List each line of the data that holds the string "What", please.

══════

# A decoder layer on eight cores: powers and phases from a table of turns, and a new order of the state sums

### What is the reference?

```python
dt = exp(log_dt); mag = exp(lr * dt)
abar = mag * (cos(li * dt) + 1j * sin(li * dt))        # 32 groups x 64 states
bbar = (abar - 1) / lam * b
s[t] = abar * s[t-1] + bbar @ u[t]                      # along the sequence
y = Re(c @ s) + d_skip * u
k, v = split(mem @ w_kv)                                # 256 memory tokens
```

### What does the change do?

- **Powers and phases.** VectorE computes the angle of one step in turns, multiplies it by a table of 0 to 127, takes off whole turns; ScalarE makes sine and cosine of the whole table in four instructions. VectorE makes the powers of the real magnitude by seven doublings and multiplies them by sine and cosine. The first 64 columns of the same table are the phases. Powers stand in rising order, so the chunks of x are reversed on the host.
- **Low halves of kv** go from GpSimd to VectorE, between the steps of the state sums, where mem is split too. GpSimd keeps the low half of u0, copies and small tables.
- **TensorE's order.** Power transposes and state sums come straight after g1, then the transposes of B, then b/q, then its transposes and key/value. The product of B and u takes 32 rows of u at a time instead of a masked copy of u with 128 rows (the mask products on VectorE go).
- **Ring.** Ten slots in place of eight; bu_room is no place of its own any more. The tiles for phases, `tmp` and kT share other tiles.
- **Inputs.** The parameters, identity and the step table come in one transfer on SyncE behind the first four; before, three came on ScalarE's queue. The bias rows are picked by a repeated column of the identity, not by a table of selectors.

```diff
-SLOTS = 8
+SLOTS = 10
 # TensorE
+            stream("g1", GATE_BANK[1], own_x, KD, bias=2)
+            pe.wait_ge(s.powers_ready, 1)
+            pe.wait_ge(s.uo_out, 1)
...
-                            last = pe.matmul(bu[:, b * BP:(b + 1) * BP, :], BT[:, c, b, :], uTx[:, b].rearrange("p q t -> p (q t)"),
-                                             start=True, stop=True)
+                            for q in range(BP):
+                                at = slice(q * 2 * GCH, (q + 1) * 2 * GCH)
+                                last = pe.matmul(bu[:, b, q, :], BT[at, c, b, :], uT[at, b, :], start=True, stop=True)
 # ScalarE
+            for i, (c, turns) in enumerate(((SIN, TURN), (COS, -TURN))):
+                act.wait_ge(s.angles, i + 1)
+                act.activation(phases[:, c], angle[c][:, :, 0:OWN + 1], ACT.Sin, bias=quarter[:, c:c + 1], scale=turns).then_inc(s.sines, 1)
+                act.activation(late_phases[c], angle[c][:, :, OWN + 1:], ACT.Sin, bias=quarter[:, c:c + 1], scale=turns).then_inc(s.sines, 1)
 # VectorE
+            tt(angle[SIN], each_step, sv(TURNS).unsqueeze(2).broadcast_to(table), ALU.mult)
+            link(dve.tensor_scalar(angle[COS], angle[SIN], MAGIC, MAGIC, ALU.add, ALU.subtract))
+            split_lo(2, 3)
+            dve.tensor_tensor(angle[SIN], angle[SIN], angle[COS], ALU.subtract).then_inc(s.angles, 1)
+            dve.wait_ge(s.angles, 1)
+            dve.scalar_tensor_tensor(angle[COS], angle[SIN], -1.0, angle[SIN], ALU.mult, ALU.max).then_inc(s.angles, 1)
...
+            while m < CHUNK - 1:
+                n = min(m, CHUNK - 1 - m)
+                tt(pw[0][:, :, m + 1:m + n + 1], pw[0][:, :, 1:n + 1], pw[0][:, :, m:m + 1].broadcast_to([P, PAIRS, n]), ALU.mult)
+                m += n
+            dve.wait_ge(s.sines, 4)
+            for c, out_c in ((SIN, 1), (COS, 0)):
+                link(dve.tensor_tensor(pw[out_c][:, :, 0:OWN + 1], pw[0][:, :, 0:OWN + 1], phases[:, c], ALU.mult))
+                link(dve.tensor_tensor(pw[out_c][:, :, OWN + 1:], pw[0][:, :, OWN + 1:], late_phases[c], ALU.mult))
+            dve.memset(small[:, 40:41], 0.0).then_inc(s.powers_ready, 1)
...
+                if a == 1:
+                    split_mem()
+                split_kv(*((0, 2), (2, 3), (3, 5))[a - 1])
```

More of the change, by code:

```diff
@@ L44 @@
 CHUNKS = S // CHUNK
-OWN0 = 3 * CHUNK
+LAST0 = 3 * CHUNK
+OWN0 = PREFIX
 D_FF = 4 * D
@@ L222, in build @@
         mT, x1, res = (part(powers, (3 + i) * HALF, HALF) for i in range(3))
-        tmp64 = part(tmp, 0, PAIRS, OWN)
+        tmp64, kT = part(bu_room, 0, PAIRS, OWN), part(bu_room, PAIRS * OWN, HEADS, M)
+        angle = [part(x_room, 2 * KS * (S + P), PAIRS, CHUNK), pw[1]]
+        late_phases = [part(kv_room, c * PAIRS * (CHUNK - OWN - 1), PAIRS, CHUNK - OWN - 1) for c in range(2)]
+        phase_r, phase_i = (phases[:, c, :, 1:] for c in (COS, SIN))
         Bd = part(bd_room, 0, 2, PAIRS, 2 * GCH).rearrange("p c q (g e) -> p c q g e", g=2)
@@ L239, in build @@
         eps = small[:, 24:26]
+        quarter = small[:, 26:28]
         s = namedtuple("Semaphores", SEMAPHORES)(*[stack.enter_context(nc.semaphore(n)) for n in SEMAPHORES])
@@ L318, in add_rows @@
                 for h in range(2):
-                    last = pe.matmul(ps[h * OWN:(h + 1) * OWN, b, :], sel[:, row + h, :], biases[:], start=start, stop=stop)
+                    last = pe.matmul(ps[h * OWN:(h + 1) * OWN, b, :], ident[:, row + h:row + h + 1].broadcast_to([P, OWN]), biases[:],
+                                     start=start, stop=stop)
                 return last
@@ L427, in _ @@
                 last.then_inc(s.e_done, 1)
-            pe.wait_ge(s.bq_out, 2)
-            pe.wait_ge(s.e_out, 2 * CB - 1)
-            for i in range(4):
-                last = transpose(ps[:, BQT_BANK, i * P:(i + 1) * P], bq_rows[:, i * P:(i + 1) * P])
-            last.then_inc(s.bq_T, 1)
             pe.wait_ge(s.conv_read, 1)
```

══════

• Solved problem:
### What is the reference?
### What does the change do?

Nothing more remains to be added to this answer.